▶ PROBLEM: List each line of the data in which the string "append" appears.

(ENTRIES SUPPLIED)

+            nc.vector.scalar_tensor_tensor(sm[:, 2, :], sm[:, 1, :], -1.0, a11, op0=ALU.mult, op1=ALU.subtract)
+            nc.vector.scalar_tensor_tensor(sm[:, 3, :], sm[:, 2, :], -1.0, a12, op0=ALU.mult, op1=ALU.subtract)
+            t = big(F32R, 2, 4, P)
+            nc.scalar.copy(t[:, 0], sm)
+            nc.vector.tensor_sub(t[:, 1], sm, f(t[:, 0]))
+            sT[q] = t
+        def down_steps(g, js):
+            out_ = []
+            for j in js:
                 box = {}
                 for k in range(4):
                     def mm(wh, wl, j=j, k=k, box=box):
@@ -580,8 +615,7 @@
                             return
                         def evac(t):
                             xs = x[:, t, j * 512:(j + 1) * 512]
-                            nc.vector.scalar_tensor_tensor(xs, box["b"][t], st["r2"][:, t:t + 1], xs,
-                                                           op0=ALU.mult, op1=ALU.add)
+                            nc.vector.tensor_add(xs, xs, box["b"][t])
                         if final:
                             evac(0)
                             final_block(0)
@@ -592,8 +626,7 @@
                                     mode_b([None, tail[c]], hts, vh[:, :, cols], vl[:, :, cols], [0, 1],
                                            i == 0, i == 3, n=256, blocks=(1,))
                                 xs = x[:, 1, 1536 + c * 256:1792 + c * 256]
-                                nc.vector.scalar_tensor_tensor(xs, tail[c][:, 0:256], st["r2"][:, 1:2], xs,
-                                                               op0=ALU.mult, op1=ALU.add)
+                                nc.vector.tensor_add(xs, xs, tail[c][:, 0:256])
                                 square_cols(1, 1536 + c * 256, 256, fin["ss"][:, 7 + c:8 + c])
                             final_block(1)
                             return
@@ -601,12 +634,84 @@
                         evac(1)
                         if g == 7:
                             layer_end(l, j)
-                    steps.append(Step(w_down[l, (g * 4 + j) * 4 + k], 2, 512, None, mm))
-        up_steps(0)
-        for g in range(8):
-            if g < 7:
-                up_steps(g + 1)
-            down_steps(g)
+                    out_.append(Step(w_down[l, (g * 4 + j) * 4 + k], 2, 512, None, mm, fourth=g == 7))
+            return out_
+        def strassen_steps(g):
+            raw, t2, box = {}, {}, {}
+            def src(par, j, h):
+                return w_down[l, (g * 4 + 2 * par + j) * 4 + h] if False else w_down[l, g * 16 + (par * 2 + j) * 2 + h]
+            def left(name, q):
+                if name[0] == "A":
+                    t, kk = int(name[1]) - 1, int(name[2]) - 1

(End ENTRIES SUPPLIED)

▶ COMPLETED EXERCISE:
-                    steps.append(Step(w_down[l, (g * 4 + j) * 4 + k], 2, 512, None, mm))
+                    out_.append(Step(w_down[l, (g * 4 + j) * 4 + k], 2, 512, None, mm, fourth=g == 7))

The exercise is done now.